[TASK TO CARRY OUT] Every line in the records below that holds "inside" must be identified and copied.

[Start of Attachment]

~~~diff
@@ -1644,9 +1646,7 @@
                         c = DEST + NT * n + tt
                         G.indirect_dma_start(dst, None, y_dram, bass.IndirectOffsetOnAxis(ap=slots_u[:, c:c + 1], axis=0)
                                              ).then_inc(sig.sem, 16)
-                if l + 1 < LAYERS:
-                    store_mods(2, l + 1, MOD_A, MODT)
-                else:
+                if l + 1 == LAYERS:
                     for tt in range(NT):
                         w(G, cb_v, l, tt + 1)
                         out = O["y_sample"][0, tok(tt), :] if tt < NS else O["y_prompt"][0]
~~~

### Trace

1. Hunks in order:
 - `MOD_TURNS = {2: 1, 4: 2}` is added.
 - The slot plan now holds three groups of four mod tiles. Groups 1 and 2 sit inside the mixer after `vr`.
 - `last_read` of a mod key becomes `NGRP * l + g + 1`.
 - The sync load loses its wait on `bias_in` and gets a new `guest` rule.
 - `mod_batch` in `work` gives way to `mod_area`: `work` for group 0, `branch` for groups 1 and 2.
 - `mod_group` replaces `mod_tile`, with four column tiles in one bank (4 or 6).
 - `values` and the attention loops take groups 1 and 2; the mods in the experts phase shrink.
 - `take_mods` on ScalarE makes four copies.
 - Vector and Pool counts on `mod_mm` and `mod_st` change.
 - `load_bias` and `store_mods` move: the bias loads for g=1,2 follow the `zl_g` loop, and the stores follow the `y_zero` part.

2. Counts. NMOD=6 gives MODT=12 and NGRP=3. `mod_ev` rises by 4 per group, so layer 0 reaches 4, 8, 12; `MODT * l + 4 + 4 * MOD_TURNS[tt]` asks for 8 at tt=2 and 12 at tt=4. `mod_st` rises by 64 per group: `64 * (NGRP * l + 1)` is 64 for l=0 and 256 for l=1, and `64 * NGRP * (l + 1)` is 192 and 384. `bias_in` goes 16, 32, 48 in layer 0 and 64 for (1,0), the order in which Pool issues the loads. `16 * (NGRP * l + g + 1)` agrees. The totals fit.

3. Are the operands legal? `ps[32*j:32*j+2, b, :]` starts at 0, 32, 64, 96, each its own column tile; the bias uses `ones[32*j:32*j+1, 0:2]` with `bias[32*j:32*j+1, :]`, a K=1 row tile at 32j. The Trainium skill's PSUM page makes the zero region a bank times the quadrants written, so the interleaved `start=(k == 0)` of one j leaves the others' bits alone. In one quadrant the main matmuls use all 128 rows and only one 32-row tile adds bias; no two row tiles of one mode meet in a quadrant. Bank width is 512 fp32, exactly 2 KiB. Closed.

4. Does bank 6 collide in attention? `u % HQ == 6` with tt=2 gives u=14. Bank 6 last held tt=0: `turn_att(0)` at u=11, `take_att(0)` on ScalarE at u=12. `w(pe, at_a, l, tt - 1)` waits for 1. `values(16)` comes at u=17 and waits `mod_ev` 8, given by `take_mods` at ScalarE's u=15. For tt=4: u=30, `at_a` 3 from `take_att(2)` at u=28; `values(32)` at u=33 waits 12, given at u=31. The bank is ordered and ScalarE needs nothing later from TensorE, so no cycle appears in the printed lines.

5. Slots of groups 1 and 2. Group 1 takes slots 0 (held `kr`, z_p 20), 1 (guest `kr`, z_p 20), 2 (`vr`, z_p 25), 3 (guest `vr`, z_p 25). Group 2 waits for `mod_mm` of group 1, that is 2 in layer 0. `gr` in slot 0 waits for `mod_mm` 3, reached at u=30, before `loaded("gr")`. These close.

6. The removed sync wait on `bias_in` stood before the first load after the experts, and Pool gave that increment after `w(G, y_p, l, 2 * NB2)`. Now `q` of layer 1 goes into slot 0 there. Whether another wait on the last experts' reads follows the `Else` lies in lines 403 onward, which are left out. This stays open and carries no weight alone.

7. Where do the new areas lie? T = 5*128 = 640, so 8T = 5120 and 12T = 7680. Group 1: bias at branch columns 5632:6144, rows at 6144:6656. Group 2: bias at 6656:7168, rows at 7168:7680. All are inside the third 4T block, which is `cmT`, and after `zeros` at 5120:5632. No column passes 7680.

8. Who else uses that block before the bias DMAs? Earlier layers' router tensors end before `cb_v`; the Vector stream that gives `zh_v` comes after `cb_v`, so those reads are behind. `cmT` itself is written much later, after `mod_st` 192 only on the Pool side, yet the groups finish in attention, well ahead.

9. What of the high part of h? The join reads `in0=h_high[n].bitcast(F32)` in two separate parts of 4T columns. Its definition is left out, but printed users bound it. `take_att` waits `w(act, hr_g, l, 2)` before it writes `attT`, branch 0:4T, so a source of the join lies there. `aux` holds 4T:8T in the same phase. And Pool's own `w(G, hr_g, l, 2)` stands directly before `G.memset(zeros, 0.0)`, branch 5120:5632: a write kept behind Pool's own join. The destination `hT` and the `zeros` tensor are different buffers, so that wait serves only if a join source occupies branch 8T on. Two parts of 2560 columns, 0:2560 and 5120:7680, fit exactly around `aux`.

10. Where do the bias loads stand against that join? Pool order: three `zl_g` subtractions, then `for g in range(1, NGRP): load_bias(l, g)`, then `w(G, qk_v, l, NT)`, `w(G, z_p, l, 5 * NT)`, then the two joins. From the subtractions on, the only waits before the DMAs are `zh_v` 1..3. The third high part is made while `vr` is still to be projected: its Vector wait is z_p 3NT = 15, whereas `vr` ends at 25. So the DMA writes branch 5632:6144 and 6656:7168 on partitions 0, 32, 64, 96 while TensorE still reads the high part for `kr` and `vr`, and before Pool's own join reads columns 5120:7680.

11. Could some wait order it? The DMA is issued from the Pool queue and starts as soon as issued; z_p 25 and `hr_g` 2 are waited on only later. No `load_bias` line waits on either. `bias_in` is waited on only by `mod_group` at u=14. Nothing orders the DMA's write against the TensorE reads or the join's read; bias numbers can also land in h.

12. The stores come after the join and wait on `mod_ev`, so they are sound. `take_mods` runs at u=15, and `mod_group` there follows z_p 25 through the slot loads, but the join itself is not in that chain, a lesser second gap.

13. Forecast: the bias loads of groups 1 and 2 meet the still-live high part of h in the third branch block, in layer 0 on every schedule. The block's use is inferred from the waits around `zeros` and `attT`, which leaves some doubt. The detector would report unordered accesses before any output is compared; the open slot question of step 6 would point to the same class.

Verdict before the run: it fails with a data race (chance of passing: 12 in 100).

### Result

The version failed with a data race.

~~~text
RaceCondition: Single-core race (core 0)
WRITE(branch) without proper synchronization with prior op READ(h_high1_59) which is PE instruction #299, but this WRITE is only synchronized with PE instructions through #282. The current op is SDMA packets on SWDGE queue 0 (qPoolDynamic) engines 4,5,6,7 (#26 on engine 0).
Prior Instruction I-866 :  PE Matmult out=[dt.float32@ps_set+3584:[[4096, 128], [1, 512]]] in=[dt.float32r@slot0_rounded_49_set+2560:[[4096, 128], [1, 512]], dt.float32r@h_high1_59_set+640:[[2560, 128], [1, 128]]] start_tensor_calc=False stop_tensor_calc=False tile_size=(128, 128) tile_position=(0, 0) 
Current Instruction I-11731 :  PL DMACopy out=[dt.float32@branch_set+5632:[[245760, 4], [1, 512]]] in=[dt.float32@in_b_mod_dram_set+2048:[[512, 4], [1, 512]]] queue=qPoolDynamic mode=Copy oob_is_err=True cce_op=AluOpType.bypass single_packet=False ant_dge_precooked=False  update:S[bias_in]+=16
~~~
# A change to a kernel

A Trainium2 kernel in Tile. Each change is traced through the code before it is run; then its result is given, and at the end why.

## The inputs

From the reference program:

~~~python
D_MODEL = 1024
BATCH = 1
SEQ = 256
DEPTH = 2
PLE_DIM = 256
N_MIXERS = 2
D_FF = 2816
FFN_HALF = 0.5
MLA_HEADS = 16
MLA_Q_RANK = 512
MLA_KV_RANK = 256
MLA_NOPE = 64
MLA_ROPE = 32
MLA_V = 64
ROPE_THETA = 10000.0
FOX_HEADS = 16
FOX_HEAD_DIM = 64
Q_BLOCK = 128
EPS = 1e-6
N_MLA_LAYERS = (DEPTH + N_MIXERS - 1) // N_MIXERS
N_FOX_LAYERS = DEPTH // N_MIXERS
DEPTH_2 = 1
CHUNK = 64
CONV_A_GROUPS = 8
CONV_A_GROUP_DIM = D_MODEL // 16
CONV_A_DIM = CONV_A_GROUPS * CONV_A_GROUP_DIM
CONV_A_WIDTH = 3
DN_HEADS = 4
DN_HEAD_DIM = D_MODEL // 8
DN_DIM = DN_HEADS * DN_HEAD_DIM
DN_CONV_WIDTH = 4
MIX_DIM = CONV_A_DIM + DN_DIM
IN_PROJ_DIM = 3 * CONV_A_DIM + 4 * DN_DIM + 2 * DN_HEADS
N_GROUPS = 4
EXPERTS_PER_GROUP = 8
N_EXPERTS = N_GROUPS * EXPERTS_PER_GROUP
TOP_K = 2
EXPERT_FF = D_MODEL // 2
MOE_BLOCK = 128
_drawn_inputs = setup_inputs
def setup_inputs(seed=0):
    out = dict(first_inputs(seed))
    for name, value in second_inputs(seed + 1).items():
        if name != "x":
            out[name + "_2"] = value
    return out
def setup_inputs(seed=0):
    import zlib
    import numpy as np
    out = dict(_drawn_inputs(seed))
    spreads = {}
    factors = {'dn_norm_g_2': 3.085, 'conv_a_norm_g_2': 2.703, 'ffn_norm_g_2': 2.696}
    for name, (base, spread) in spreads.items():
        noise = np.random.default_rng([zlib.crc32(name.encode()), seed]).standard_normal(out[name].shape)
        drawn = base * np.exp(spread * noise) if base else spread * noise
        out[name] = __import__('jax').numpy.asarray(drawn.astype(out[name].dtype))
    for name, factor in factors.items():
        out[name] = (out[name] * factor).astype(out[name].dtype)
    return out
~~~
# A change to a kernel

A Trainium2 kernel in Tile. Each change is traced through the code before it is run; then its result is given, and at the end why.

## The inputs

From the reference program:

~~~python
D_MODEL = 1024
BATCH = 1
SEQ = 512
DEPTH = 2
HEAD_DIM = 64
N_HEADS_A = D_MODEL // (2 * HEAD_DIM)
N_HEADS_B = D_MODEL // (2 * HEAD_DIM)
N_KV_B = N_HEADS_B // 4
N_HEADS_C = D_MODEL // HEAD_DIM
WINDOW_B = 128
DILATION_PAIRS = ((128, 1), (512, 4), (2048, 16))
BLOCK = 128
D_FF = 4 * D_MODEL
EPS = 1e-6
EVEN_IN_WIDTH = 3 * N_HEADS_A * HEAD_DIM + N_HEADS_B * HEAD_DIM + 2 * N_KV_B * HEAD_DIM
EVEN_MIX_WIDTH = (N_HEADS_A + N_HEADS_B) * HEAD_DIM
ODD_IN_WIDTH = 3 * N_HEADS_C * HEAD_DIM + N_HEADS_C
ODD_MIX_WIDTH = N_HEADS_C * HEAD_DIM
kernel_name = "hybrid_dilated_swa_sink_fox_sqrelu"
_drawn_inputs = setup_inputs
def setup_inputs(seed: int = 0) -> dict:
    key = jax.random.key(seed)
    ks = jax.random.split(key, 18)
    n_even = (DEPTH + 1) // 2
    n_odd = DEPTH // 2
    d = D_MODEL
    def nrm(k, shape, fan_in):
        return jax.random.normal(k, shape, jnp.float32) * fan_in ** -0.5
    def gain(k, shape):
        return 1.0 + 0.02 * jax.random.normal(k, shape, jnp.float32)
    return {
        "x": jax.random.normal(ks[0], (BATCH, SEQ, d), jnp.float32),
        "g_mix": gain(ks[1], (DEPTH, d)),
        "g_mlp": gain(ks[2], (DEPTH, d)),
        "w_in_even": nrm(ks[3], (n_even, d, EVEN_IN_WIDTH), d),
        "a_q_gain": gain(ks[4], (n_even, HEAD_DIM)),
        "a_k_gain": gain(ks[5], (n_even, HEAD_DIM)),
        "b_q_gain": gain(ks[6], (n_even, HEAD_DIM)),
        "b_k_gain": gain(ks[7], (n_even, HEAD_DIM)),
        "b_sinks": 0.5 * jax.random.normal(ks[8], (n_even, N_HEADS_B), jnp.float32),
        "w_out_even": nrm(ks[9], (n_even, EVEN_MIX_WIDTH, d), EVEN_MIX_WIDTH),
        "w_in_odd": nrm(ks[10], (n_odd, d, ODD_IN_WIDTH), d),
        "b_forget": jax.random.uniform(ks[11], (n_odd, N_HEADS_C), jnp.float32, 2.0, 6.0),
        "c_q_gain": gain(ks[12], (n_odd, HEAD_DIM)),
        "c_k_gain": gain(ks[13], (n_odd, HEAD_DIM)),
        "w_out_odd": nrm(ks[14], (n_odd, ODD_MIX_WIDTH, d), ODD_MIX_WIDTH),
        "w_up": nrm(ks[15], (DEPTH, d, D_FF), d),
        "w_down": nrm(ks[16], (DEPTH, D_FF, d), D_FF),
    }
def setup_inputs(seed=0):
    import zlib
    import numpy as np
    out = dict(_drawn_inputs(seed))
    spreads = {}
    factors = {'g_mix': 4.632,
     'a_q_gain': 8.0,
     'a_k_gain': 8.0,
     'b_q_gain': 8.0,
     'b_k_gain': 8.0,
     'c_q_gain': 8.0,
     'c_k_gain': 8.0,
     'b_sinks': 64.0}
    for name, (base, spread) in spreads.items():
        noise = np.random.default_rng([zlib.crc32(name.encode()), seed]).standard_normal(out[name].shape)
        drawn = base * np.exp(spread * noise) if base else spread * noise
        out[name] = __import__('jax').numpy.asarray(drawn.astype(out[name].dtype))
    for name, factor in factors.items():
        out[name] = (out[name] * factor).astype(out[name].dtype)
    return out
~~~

[End of Attachment]
[Start of Attachment]

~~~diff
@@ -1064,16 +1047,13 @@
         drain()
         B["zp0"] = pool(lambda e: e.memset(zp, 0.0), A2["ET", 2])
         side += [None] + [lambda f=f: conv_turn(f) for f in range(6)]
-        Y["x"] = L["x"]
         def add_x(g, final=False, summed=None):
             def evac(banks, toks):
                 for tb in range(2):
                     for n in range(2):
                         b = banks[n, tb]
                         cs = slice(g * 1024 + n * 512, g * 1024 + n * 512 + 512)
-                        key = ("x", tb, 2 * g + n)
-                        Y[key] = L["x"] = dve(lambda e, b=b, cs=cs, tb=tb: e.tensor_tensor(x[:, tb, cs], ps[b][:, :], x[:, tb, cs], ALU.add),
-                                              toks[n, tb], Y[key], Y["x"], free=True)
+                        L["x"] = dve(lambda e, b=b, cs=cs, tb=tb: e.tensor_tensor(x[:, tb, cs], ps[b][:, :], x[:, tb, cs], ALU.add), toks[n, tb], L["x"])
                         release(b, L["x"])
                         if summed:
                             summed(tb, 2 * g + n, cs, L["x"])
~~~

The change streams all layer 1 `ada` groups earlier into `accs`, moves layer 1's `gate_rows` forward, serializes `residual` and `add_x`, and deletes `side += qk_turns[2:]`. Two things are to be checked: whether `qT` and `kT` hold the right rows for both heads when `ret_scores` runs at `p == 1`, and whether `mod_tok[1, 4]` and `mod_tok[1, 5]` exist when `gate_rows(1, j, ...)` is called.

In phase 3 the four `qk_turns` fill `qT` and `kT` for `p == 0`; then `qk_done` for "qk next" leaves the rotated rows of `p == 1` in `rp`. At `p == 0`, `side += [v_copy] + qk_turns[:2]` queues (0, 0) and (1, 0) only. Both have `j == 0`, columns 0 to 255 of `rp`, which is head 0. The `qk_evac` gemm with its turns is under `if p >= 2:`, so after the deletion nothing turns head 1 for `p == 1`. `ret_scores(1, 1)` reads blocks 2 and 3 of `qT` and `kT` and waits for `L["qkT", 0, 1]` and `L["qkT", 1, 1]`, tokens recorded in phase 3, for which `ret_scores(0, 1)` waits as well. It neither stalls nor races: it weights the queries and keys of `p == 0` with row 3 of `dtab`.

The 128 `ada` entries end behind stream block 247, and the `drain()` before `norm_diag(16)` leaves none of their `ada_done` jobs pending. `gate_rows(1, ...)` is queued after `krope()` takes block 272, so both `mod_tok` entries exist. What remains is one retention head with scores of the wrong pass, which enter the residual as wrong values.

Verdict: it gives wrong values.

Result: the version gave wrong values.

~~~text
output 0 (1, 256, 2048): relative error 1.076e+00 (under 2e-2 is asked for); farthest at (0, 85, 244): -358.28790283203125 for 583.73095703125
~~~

[End of Attachment]
[Start of Attachment]

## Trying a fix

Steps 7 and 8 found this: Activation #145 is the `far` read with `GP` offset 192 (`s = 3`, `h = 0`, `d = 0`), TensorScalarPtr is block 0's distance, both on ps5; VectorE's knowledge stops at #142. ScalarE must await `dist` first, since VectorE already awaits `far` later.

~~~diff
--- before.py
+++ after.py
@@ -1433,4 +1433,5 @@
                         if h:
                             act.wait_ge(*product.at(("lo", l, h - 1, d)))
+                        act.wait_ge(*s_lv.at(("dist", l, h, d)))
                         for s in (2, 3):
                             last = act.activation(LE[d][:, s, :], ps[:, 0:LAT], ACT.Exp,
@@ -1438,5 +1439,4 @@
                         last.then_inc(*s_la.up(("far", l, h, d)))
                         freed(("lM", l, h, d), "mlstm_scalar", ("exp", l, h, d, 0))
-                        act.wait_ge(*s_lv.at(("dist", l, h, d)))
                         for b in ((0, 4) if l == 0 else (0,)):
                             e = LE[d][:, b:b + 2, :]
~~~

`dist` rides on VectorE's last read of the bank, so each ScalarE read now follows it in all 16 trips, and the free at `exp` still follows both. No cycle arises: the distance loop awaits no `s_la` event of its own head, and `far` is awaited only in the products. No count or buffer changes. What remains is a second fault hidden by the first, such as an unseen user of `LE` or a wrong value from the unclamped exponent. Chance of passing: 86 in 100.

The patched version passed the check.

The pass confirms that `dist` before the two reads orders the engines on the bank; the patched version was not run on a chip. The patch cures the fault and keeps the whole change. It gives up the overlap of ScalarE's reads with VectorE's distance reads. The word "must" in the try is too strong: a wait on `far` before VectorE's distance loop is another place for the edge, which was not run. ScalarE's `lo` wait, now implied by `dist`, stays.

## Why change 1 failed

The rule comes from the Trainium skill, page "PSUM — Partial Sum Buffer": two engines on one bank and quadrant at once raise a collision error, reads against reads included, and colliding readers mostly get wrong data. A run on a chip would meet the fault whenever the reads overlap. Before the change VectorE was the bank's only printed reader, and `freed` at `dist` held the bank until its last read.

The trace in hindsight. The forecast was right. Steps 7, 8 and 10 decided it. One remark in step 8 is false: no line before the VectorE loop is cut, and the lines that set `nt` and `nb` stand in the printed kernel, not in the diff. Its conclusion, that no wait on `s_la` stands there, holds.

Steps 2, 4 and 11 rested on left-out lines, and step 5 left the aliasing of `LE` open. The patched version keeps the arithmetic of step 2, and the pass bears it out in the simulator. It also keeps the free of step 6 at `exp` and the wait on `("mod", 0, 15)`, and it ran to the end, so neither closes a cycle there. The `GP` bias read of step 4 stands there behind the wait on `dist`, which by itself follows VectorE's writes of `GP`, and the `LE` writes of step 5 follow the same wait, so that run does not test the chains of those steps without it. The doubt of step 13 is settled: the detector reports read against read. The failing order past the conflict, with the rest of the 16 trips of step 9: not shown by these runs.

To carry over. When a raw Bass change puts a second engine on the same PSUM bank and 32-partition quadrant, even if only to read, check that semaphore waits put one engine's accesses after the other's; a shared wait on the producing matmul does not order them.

[End of Attachment]

[EXERCISE RESPONSE]
 - The slot plan now holds three groups of four mod tiles. Groups 1 and 2 sit inside the mixer after `vr`.
7. Where do the new areas lie? T = 5*128 = 640, so 8T = 5120 and 12T = 7680. Group 1: bias at branch columns 5632:6144, rows at 6144:6656. Group 2: bias at 6656:7168, rows at 7168:7680. All are inside the third 4T block, which is `cmT`, and after `zeros` at 5120:5632. No column passes 7680.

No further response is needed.